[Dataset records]
________

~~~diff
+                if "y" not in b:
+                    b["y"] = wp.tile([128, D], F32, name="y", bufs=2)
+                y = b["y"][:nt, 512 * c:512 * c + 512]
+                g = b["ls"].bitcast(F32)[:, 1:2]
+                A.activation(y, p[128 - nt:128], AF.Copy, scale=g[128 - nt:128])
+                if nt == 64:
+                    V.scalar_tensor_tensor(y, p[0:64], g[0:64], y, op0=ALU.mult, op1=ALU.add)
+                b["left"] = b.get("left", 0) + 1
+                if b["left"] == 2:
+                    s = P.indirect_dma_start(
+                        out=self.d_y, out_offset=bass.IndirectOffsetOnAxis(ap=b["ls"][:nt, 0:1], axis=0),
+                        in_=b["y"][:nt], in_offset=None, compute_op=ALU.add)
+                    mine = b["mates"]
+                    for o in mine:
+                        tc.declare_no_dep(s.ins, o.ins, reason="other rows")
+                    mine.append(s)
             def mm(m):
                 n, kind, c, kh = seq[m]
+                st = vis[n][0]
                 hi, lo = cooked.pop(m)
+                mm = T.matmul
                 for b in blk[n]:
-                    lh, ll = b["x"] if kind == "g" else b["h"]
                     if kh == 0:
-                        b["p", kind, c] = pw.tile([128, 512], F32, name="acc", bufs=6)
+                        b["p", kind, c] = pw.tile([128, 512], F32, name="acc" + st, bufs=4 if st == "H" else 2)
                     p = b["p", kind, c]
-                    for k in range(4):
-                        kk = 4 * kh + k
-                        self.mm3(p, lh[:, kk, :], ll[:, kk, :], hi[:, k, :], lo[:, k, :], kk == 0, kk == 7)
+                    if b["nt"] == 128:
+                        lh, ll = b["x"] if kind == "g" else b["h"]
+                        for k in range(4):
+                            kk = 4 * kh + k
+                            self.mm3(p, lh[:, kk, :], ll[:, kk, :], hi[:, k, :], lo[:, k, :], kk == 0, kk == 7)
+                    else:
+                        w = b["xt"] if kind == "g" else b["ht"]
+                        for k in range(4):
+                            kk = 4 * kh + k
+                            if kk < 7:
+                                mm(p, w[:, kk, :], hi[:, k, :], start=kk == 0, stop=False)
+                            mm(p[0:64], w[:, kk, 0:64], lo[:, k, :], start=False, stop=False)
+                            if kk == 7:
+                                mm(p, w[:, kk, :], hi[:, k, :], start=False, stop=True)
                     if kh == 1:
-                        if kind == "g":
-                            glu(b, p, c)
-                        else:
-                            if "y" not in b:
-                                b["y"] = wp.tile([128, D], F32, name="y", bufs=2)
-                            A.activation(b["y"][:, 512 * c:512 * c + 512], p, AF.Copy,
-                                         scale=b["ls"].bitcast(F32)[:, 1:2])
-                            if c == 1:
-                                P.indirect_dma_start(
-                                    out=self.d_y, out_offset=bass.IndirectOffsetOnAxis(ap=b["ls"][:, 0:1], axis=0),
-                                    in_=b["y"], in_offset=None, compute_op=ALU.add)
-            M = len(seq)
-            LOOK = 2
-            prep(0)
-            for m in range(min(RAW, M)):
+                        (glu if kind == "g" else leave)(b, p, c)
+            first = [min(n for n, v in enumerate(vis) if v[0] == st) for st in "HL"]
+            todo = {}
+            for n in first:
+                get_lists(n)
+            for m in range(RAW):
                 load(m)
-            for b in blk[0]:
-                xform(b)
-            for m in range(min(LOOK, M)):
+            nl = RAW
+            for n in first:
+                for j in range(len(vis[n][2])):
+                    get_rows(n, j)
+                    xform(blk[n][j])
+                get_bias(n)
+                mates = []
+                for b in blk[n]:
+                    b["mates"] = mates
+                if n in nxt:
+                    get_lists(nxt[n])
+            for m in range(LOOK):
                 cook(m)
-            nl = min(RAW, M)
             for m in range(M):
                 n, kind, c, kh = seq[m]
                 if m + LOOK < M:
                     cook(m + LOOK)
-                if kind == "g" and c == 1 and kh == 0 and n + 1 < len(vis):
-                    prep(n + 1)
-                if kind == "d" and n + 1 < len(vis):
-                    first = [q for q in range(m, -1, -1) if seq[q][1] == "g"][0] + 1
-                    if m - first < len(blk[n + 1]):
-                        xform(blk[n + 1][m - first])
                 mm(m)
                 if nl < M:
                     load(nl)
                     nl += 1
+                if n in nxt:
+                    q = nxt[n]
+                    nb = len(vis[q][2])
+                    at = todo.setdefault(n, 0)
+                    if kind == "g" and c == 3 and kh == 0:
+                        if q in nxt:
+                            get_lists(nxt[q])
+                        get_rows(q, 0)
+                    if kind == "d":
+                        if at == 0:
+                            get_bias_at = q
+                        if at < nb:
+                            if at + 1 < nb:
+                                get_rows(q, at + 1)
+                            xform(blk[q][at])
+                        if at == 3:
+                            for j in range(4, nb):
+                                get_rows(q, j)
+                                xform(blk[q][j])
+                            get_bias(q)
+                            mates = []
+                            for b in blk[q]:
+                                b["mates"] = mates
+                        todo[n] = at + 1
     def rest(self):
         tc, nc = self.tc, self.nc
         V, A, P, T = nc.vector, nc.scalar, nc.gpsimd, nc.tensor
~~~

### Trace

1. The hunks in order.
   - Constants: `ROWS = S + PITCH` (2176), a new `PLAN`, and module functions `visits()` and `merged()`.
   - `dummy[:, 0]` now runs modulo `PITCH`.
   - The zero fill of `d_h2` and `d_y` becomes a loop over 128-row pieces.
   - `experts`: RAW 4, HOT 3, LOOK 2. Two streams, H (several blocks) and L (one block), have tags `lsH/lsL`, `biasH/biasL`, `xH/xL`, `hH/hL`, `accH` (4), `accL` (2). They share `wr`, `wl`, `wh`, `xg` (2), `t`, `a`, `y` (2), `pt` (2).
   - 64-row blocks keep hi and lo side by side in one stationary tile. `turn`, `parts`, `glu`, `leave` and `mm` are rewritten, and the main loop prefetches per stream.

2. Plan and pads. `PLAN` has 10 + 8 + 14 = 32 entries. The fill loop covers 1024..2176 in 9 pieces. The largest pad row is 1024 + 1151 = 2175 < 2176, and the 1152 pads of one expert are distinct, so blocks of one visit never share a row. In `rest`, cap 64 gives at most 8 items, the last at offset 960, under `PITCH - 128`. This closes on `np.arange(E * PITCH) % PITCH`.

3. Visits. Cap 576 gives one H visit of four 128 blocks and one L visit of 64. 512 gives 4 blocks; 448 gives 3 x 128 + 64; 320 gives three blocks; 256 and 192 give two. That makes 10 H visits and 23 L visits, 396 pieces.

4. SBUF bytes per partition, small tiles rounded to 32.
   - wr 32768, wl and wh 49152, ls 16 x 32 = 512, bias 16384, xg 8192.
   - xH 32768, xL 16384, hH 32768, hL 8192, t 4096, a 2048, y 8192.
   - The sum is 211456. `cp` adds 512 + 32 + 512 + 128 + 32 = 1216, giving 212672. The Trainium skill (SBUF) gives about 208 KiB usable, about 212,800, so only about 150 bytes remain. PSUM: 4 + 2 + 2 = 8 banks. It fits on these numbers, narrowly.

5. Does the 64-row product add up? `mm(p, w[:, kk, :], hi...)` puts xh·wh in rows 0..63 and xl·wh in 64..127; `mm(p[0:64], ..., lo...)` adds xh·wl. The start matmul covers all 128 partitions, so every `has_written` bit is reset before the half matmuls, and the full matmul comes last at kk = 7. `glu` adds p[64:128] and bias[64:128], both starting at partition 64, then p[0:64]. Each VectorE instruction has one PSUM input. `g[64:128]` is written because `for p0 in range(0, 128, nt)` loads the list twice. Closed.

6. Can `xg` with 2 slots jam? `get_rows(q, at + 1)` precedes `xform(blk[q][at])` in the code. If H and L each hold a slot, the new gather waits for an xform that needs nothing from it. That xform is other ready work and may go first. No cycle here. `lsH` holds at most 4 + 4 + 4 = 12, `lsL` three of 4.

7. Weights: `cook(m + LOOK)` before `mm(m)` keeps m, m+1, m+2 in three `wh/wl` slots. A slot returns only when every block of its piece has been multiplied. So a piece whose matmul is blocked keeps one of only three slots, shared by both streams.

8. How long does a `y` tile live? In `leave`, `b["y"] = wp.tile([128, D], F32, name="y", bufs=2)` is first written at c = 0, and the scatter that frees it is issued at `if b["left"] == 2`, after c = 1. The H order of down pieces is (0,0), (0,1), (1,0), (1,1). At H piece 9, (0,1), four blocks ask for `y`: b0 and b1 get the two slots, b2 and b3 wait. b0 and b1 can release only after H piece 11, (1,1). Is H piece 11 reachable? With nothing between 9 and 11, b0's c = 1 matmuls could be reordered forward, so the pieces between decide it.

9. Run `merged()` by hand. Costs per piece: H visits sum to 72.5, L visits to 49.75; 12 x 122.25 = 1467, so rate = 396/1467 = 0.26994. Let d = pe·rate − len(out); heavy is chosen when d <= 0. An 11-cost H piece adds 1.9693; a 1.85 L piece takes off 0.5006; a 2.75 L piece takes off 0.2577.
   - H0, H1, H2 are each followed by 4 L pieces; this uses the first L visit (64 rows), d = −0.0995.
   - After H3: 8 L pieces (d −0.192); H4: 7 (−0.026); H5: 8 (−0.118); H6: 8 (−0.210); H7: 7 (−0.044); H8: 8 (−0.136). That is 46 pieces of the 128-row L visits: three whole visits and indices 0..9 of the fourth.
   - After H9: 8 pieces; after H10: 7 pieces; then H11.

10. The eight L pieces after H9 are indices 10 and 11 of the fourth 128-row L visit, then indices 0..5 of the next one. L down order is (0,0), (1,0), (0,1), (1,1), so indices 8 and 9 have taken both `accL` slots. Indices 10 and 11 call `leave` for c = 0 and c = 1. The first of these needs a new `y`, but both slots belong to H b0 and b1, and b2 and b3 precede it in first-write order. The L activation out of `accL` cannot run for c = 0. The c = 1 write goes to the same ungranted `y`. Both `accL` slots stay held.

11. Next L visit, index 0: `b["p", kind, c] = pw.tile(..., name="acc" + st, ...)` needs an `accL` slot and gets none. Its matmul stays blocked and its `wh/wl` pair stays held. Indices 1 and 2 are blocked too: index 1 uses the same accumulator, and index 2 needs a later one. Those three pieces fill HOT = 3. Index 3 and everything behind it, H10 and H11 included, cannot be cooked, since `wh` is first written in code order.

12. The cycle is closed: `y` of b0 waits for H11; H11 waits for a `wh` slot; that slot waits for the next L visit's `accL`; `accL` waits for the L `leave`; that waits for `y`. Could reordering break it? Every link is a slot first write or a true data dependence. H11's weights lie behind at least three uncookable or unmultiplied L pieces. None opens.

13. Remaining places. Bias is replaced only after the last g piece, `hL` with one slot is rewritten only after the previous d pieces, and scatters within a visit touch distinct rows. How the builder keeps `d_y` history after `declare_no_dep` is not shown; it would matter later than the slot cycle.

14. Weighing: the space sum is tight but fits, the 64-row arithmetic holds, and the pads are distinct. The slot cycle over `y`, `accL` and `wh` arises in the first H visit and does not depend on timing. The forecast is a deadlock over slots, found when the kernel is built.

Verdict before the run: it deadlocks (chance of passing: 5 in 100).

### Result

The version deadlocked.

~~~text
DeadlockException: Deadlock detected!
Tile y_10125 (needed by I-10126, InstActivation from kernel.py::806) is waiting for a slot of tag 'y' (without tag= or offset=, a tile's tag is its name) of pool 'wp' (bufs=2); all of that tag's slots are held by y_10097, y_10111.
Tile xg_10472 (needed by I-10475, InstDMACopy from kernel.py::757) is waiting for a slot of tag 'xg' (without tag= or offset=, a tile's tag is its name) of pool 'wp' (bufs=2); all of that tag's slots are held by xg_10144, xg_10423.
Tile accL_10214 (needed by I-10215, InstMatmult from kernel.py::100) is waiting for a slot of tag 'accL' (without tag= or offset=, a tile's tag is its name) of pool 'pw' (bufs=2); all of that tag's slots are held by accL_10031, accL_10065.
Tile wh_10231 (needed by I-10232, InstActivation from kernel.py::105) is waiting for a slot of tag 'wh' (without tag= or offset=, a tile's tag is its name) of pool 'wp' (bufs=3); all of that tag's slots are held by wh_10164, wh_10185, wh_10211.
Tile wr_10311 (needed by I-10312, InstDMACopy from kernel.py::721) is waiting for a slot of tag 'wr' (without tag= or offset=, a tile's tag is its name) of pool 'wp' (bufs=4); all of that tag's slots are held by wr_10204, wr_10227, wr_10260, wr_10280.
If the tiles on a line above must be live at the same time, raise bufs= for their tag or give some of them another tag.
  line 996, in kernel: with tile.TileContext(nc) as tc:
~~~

________

* _Work instruction_: Each line above with the string "gives" should be reported in full.

* _Solution_:
2. Plan and pads. `PLAN` has 10 + 8 + 14 = 32 entries. The fill loop covers 1024..2176 in 9 pieces. The largest pad row is 1024 + 1151 = 2175 < 2176, and the 1152 pads of one expert are distinct, so blocks of one visit never share a row. In `rest`, cap 64 gives at most 8 items, the last at offset 960, under `PITCH - 128`. This closes on `np.arange(E * PITCH) % PITCH`.
3. Visits. Cap 576 gives one H visit of four 128 blocks and one L visit of 64. 512 gives 4 blocks; 448 gives 3 x 128 + 64; 320 gives three blocks; 256 and 192 give two. That makes 10 H visits and 23 L visits, 396 pieces.
   - The sum is 211456. `cp` adds 512 + 32 + 512 + 128 + 32 = 1216, giving 212672. The Trainium skill (SBUF) gives about 208 KiB usable, about 212,800, so only about 150 bytes remain. PSUM: 4 + 2 + 2 = 8 banks. It fits on these numbers, narrowly.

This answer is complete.